For this exercise, return exactly the lines of the material below that begin at the one with "blocks 13 and 15." and stop after the one with "3. Does the".

----- Records supplied

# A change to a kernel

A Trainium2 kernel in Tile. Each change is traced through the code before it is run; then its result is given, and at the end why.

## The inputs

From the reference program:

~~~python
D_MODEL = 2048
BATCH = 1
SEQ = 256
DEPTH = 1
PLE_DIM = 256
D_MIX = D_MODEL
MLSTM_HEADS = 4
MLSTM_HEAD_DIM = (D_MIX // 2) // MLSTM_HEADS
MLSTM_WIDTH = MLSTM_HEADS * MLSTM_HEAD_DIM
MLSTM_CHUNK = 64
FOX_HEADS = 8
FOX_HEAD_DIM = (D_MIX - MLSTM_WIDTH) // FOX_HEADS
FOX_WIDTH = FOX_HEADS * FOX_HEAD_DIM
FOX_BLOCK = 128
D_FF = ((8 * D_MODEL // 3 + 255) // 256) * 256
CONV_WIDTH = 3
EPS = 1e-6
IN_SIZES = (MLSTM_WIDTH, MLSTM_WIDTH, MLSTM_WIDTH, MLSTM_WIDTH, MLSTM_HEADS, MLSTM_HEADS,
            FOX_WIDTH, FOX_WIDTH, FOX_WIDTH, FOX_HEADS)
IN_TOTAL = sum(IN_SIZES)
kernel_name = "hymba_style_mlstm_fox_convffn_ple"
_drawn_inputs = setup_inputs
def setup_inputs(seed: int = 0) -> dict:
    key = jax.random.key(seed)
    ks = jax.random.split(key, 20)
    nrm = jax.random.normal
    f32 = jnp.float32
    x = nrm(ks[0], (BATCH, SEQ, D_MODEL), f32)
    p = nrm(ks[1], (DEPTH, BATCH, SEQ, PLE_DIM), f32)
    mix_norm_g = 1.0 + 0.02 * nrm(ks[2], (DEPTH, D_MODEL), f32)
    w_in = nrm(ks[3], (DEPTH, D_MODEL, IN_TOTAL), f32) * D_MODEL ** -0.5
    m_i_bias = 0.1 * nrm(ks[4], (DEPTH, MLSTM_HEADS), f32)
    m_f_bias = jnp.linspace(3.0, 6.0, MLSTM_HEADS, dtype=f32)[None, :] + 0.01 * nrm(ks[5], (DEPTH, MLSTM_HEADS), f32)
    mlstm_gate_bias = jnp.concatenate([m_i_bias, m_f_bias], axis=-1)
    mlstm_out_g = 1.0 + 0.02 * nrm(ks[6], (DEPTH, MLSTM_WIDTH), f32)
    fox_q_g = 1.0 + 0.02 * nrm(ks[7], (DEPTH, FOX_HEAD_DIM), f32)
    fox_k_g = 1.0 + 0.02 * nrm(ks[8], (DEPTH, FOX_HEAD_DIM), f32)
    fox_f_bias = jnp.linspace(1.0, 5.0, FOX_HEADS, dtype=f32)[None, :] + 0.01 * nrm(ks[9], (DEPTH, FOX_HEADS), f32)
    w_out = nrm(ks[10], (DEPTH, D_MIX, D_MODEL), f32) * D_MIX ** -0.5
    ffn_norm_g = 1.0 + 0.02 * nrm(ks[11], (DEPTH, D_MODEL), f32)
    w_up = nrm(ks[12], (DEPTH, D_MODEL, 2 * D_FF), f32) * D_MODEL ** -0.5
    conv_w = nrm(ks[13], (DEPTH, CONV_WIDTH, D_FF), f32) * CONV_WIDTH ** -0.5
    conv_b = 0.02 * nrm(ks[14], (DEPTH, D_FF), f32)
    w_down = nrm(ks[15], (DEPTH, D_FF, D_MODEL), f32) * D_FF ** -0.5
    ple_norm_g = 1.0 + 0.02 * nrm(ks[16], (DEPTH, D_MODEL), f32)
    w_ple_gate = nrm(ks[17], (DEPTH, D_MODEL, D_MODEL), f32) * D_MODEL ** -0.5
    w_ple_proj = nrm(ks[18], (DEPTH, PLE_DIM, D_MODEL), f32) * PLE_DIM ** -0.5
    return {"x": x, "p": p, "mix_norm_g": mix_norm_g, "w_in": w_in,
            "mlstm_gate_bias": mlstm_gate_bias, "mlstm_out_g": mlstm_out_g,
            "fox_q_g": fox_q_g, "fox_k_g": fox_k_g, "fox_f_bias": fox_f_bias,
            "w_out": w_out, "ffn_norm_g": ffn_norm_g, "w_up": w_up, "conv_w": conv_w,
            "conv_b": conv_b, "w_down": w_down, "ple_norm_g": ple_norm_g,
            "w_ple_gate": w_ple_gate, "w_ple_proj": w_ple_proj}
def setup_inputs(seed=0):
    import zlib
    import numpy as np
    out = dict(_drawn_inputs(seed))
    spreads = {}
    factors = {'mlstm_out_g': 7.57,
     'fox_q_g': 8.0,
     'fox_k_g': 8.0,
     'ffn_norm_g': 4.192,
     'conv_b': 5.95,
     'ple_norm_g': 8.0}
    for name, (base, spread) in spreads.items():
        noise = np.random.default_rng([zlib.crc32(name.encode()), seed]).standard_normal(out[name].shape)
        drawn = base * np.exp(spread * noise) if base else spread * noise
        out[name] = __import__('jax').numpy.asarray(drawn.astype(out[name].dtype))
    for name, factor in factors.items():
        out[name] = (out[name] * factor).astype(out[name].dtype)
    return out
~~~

----------
----- Records supplied

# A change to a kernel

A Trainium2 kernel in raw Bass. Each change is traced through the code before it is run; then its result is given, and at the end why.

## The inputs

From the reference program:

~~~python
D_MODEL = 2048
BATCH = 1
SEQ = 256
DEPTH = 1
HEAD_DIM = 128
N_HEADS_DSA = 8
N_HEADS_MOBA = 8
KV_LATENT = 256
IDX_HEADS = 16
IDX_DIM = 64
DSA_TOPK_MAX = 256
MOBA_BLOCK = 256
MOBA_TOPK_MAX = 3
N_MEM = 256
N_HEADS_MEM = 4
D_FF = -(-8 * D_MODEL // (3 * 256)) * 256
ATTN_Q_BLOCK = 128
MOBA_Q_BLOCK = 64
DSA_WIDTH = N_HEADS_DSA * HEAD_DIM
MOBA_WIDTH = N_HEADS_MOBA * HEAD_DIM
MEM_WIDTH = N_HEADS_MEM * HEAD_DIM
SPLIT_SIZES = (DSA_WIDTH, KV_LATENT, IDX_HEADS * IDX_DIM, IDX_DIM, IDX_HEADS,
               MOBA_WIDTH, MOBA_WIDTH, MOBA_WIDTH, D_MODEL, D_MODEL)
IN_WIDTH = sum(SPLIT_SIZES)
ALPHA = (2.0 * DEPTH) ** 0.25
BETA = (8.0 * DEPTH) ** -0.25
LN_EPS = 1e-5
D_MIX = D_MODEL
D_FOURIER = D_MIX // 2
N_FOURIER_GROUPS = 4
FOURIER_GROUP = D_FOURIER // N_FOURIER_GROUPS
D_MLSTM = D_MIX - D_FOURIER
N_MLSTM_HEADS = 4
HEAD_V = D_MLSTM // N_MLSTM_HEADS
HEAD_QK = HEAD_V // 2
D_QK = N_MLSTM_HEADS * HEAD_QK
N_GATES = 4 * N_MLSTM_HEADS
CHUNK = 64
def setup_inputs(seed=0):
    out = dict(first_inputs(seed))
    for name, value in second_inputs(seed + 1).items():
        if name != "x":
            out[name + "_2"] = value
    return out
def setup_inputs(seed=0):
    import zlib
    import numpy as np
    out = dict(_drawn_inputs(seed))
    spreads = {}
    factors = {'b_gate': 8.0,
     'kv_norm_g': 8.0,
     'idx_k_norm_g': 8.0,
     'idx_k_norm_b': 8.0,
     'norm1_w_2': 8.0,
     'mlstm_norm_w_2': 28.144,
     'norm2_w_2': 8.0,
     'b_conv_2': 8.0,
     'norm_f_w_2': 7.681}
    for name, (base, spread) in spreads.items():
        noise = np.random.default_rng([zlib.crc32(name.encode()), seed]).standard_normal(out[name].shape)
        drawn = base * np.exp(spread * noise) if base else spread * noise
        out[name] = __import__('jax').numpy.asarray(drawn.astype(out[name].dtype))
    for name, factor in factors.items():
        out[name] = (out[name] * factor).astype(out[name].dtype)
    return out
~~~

----------
----- Records supplied

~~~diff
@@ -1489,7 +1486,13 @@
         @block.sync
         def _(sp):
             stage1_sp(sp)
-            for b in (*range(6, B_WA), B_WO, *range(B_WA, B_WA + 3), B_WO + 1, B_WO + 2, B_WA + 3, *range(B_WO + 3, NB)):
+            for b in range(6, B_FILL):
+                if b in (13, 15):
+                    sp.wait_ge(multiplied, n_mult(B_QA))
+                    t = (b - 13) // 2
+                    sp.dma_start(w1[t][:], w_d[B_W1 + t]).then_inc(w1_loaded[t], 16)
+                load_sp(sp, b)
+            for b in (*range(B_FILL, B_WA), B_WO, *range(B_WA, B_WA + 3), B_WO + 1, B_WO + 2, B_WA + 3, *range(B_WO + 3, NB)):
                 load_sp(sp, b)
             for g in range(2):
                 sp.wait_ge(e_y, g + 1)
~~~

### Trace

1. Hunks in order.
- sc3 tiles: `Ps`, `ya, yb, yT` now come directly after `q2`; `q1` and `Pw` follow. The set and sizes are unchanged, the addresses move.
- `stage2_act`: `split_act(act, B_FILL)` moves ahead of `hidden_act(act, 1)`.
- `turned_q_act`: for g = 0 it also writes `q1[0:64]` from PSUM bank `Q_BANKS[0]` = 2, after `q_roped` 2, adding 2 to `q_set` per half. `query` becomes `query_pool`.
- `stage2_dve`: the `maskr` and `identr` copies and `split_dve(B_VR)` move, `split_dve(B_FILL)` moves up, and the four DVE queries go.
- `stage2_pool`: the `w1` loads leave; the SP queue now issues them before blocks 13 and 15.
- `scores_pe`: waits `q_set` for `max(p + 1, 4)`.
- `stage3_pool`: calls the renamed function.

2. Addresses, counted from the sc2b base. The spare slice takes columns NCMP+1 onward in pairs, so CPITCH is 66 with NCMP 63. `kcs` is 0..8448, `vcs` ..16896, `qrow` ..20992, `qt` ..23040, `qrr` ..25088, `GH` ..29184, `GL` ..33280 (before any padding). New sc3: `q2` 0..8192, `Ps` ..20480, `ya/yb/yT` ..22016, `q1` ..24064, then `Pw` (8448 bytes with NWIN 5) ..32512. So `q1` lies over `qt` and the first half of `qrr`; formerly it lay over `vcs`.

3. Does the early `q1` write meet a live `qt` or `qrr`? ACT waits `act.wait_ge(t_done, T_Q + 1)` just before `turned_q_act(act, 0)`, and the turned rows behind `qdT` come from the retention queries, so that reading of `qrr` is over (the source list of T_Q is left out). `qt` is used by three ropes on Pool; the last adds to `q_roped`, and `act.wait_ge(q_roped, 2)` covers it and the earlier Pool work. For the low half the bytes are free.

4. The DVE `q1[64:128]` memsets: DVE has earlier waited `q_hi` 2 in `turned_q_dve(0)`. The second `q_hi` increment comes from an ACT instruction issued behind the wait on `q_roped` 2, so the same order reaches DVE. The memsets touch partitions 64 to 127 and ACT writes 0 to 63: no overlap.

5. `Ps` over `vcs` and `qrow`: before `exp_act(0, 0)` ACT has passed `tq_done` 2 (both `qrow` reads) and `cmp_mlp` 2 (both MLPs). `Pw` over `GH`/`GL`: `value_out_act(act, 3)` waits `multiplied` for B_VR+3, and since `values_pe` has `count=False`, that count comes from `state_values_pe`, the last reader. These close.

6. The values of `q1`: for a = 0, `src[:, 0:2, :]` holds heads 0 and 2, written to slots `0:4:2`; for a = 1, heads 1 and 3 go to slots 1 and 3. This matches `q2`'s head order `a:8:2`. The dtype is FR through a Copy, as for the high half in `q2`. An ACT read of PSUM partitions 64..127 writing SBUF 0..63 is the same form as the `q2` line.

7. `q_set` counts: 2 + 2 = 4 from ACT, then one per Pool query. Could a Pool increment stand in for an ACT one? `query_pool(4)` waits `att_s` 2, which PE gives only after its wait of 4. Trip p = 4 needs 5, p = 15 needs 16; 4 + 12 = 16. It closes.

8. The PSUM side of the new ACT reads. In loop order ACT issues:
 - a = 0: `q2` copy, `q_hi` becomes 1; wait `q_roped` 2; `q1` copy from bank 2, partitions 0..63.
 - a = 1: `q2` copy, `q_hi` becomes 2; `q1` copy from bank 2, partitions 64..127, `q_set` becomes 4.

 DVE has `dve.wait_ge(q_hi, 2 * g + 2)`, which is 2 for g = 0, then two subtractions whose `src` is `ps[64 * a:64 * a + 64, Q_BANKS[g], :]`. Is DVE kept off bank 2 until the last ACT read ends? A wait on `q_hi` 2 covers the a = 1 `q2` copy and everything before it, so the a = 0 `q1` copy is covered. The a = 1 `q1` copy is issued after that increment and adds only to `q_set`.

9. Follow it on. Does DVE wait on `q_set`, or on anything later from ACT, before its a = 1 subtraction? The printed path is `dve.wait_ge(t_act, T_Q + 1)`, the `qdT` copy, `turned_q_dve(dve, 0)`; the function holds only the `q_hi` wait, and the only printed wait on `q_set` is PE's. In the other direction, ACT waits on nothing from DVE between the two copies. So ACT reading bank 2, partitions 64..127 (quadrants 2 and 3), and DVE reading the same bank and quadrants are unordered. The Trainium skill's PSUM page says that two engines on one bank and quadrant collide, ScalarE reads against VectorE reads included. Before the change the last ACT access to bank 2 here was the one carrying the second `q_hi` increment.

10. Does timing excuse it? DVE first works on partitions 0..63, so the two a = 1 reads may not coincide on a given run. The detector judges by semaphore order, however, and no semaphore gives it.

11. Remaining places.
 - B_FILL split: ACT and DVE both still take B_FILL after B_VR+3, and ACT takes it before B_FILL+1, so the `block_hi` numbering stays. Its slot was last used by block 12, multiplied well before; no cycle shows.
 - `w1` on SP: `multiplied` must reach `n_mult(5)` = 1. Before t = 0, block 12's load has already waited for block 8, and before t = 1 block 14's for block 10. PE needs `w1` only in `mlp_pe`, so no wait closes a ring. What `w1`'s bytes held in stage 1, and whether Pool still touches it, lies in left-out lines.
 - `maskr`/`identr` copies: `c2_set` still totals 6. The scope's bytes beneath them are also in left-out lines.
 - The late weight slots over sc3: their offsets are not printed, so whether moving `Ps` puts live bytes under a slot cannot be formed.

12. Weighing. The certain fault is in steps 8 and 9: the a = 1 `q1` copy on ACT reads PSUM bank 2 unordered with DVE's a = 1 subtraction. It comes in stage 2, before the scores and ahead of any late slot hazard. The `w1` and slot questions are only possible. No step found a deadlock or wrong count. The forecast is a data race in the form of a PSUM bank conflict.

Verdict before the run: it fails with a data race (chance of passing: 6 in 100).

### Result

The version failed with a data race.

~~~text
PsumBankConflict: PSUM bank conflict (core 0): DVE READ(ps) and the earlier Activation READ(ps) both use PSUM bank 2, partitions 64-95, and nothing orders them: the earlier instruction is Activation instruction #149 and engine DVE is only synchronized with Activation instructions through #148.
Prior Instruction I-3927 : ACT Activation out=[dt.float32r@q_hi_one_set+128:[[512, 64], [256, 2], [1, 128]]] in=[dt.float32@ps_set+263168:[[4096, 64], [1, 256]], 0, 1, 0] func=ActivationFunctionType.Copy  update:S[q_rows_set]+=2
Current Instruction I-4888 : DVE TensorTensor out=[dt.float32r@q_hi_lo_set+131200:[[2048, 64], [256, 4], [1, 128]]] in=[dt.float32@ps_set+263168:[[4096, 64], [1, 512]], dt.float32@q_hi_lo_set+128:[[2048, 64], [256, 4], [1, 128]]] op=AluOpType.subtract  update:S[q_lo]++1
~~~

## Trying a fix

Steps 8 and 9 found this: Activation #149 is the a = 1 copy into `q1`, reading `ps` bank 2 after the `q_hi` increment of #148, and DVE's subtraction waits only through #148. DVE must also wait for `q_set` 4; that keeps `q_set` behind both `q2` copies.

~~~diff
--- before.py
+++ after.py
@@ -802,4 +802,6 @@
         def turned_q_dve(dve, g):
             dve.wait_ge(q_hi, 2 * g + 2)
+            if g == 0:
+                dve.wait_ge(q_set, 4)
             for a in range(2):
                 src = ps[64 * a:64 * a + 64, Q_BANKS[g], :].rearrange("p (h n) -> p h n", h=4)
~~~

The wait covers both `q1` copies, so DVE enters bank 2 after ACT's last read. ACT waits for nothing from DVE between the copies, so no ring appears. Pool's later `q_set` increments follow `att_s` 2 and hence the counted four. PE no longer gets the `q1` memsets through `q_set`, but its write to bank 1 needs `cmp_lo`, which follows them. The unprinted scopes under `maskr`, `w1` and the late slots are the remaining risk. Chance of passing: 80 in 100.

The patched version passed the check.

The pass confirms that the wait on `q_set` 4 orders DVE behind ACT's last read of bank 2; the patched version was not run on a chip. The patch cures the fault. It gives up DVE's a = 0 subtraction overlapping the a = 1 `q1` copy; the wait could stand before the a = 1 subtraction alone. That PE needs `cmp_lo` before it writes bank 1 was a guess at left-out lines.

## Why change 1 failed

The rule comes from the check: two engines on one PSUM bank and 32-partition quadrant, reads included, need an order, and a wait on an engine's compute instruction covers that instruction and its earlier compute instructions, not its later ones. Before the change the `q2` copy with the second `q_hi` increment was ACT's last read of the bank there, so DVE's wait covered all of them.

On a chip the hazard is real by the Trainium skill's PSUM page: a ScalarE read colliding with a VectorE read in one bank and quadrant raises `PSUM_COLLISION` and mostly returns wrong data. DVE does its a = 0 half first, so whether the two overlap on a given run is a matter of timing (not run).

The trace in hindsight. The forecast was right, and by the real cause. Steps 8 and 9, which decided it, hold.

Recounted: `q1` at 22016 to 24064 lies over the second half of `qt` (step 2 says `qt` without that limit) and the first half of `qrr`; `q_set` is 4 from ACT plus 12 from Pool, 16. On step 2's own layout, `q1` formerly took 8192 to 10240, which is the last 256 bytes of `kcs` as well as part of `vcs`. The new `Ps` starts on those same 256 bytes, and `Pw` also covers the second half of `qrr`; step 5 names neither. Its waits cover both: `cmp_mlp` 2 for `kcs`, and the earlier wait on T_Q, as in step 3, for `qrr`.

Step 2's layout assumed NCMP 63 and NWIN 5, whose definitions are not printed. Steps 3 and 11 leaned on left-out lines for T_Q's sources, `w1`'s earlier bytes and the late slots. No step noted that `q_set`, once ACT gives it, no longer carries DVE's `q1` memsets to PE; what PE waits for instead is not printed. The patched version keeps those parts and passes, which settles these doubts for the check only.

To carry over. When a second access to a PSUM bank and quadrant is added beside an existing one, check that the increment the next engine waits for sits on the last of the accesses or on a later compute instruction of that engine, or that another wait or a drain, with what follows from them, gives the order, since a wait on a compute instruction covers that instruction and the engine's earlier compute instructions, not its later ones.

----------

▸ **Finished exercise**:
- `stage2_pool`: the `w1` loads leave; the SP queue now issues them before blocks 13 and 15.
- `scores_pe`: waits `q_set` for `max(p + 1, 4)`.
- `stage3_pool`: calls the renamed function.

2. Addresses, counted from the sc2b base. The spare slice takes columns NCMP+1 onward in pairs, so CPITCH is 66 with NCMP 63. `kcs` is 0..8448, `vcs` ..16896, `qrow` ..20992, `qt` ..23040, `qrr` ..25088, `GH` ..29184, `GL` ..33280 (before any padding). New sc3: `q2` 0..8192, `Ps` ..20480, `ya/yb/yT` ..22016, `q1` ..24064, then `Pw` (8448 bytes with NWIN 5) ..32512. So `q1` lies over `qt` and the first half of `qrr`; formerly it lay over `vcs`.

3. Does the early `q1` write meet a live `qt` or `qrr`? ACT waits `act.wait_ge(t_done, T_Q + 1)` just before `turned_q_act(act, 0)`, and the turned rows behind `qdT` come from the retention queries, so that reading of `qrr` is over (the source list of T_Q is left out). `qt` is used by three ropes on Pool; the last adds to `q_roped`, and `act.wait_ge(q_roped, 2)` covers it and the earlier Pool work. For the low half the bytes are free.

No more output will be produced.